WHAT TO DO:
Beneath this line is the data. Output exactly the lines from the line with "is woven with" to the line with "- Three layer-1", both ends included, and nothing more.

INFORMATION GIVEN:
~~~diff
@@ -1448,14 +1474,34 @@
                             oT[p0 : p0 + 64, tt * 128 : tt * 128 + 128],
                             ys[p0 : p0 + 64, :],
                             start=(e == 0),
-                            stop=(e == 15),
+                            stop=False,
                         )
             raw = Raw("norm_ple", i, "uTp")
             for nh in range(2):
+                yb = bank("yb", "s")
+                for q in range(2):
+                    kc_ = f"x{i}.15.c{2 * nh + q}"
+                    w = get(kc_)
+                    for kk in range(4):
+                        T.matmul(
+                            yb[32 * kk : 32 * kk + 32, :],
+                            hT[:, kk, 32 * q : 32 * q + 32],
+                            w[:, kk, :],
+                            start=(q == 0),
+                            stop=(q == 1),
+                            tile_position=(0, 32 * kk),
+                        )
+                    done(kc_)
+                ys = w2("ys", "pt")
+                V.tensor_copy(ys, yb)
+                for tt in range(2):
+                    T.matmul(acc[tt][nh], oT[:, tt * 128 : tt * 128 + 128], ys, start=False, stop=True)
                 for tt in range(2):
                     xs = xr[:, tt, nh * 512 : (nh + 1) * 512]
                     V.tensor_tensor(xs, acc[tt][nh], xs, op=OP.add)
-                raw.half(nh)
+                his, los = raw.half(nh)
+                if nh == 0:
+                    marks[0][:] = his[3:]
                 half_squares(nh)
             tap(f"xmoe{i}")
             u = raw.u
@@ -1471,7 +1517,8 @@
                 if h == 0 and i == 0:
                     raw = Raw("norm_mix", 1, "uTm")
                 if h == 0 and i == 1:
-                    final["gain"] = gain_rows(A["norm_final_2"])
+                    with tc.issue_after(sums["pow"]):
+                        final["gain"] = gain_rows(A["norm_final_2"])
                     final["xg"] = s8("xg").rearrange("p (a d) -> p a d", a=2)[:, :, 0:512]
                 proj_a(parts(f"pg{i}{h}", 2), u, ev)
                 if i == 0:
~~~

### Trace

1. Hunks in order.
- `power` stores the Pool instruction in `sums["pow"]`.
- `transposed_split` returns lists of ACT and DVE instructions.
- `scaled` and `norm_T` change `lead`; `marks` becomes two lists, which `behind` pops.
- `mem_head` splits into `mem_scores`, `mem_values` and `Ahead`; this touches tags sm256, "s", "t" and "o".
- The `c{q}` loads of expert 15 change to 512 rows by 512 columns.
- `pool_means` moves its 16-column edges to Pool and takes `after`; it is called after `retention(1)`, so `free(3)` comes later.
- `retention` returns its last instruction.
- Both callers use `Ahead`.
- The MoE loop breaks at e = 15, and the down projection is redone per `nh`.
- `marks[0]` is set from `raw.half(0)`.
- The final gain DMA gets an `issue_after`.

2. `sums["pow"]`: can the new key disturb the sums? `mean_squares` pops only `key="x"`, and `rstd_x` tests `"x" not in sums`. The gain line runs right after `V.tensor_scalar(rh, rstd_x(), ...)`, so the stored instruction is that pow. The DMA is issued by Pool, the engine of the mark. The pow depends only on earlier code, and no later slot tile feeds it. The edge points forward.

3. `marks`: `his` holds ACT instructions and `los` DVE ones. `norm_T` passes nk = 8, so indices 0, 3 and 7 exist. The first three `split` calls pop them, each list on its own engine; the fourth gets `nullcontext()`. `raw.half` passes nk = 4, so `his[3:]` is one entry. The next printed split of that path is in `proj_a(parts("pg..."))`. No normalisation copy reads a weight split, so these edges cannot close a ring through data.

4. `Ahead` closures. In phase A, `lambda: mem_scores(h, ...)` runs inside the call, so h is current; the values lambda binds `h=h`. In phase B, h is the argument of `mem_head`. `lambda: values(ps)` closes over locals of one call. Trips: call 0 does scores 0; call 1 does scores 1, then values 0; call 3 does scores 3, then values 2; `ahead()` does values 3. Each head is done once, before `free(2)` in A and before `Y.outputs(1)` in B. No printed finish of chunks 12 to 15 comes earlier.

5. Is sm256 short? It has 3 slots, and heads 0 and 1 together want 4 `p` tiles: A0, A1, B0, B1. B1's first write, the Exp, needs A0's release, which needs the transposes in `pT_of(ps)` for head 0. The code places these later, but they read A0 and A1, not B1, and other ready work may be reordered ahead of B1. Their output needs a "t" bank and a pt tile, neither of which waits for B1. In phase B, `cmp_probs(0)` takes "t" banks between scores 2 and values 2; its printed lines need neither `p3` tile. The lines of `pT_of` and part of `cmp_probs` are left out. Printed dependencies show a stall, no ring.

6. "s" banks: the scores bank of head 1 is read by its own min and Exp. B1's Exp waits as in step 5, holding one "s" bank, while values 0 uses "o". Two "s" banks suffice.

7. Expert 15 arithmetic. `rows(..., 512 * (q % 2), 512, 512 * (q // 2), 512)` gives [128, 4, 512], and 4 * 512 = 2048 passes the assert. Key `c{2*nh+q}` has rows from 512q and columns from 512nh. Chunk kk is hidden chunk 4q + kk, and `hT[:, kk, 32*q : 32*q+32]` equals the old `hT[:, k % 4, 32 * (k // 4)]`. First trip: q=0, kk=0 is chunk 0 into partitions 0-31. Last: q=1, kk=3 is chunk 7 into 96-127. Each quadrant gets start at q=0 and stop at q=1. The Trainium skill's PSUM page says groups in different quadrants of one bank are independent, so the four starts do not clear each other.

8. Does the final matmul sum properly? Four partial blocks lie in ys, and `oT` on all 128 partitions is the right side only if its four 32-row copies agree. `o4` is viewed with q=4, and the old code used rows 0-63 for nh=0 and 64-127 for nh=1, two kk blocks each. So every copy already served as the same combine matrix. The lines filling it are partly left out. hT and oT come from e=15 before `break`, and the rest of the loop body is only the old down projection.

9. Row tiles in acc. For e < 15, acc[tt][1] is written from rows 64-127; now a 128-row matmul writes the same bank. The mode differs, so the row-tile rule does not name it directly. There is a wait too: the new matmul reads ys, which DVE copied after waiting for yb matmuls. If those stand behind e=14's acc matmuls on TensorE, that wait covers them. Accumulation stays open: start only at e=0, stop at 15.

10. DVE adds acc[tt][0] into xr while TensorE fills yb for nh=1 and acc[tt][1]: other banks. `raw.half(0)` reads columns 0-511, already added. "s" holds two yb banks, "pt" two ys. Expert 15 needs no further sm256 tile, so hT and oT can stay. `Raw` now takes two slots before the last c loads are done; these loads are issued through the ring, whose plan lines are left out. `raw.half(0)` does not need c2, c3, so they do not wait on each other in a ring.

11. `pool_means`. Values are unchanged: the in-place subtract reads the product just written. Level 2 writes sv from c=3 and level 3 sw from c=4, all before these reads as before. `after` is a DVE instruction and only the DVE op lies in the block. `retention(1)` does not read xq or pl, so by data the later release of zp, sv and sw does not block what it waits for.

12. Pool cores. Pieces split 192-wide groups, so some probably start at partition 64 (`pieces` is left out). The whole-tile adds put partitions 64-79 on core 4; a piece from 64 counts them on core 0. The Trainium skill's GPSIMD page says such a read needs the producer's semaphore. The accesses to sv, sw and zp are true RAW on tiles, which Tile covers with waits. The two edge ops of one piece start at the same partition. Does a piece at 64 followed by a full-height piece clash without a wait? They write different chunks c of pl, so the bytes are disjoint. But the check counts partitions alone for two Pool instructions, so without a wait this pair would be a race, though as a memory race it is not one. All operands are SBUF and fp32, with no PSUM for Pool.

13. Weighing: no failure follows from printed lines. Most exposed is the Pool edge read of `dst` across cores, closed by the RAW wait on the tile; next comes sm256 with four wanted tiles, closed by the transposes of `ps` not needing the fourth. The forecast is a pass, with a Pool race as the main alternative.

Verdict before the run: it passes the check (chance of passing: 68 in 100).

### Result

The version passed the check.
==
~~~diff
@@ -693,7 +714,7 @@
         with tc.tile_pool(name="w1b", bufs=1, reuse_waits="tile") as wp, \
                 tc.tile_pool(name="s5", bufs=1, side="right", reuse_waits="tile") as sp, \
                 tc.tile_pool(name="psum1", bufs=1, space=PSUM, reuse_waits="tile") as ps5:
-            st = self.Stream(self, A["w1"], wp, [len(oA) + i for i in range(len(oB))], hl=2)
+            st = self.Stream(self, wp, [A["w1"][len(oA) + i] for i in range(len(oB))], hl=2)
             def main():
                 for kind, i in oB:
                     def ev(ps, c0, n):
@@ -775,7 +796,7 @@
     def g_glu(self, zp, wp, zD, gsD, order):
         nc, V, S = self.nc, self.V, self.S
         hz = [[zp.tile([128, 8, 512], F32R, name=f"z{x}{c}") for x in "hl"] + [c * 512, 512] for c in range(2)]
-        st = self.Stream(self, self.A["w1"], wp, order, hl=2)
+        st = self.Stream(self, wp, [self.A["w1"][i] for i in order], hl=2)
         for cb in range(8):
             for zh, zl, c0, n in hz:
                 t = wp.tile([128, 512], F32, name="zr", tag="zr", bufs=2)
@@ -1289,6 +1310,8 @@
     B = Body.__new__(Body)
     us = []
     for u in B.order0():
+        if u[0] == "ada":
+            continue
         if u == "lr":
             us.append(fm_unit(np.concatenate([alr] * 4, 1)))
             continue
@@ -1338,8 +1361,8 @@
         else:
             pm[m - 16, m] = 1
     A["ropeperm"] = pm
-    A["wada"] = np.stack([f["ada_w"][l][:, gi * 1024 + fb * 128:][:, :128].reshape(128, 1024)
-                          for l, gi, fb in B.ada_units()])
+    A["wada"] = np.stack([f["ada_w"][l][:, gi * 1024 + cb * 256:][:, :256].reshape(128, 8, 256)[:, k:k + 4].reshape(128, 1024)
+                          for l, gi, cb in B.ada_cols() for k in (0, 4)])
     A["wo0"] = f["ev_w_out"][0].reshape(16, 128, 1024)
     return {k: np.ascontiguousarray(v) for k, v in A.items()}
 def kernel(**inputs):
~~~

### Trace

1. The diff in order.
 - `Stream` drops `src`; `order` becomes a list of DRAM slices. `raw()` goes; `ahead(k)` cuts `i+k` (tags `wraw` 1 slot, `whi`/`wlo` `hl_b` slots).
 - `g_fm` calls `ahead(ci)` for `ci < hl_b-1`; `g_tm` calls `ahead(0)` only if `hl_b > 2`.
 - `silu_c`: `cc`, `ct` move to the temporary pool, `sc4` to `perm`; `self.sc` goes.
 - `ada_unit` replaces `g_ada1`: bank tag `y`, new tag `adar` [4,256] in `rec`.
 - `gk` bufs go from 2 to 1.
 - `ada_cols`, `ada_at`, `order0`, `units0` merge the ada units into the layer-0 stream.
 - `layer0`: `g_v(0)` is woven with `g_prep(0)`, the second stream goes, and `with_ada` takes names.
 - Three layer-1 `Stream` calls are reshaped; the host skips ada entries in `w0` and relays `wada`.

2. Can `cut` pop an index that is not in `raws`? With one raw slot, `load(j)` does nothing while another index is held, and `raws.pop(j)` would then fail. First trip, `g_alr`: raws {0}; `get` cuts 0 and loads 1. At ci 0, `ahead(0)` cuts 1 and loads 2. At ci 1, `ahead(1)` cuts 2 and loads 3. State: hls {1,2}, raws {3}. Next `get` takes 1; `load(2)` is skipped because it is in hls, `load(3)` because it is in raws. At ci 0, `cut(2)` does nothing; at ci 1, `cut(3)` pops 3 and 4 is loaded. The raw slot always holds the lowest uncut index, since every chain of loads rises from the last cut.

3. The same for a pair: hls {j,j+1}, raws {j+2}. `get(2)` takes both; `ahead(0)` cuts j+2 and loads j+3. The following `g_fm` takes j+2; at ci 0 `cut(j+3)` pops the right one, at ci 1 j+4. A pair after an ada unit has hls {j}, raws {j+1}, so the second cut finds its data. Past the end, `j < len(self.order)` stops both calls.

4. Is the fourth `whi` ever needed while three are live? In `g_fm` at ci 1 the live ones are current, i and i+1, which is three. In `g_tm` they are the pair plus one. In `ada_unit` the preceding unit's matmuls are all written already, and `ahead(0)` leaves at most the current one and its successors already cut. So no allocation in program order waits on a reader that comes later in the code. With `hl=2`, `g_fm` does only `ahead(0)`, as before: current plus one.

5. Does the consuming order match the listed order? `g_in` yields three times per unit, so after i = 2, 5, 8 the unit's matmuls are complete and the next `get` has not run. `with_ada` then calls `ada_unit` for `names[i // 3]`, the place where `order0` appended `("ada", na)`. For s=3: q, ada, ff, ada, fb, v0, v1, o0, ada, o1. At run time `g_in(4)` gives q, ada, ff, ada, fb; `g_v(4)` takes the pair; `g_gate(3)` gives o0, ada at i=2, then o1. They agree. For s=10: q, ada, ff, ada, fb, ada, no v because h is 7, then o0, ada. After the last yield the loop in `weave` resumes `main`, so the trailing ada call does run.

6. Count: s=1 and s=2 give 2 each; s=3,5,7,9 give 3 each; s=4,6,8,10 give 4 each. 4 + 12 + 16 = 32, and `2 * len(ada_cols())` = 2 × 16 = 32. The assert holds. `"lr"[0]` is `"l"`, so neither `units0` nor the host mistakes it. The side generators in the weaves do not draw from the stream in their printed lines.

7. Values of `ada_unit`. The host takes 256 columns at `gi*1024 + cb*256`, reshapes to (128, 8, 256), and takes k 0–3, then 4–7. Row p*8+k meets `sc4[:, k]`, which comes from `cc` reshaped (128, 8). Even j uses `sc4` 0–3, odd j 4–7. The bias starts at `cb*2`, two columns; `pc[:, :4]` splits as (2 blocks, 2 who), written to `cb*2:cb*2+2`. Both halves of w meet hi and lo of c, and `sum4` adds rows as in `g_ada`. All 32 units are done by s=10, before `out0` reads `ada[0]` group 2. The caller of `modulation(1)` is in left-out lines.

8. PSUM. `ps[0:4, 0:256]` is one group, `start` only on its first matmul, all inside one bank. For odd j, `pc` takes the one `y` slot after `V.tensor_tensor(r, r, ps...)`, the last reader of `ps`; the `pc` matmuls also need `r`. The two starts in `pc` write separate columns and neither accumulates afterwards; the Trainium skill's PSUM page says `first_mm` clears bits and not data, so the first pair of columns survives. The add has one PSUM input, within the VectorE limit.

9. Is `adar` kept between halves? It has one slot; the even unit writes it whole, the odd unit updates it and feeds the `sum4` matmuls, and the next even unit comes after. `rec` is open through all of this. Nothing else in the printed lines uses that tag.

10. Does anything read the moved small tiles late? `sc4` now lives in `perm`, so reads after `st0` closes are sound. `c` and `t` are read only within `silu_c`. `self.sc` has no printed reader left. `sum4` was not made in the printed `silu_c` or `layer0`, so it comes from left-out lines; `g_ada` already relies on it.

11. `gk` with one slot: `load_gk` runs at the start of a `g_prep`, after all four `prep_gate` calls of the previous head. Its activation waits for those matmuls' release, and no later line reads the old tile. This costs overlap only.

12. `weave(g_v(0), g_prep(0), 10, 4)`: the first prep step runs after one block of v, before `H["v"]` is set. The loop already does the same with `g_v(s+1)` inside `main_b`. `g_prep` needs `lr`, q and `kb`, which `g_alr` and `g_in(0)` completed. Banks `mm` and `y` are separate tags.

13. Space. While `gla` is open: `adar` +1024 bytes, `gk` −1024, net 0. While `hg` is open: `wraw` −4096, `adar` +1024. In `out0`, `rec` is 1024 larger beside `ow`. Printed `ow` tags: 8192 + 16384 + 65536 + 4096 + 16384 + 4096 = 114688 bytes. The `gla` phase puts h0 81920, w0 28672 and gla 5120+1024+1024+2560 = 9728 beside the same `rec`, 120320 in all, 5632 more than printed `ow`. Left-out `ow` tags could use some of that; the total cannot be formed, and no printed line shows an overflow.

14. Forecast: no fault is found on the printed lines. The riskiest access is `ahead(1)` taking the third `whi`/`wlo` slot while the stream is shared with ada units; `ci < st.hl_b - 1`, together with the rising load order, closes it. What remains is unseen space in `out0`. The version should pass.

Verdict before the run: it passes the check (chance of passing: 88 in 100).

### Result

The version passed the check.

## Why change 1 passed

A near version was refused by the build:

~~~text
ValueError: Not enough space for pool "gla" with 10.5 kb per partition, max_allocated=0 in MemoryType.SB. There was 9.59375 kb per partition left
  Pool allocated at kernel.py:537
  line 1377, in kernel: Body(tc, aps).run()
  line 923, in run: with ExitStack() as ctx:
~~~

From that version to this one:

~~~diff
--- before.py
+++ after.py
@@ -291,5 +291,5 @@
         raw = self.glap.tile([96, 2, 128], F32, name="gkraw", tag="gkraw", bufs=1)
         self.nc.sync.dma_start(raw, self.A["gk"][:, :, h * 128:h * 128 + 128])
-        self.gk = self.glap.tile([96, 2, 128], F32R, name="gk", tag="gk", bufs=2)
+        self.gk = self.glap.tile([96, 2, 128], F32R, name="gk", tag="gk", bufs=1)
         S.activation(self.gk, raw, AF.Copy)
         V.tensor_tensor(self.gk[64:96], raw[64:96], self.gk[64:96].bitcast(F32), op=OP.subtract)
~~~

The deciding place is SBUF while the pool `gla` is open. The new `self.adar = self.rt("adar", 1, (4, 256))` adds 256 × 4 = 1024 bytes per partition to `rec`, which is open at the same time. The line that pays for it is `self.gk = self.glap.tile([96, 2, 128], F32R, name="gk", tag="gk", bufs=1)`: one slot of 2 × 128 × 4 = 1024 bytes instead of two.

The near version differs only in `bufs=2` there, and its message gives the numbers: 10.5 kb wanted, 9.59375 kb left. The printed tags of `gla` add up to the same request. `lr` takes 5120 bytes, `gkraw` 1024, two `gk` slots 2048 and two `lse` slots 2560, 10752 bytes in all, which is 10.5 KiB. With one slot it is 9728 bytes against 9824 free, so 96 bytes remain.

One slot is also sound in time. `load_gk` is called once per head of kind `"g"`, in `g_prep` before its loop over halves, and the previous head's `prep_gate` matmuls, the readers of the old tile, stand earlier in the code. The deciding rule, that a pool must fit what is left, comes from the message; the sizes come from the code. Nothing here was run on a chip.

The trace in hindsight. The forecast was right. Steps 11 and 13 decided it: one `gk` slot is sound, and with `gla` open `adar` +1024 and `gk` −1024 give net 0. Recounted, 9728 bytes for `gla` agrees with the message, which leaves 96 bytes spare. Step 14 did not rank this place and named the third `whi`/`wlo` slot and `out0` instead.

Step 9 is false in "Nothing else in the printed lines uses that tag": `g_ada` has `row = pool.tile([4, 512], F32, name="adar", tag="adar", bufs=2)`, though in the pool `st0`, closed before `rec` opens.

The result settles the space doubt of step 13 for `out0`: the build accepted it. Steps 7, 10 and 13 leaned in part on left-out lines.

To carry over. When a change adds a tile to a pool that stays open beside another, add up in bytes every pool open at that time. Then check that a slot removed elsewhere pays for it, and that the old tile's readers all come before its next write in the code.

YOUR RESPONSE:
 - `layer0`: `g_v(0)` is woven with `g_prep(0)`, the second stream goes, and `with_ada` takes names.
 - Three layer-1 `Stream` calls are reshaped; the host skips ada entries in `w0` and relays `wada`.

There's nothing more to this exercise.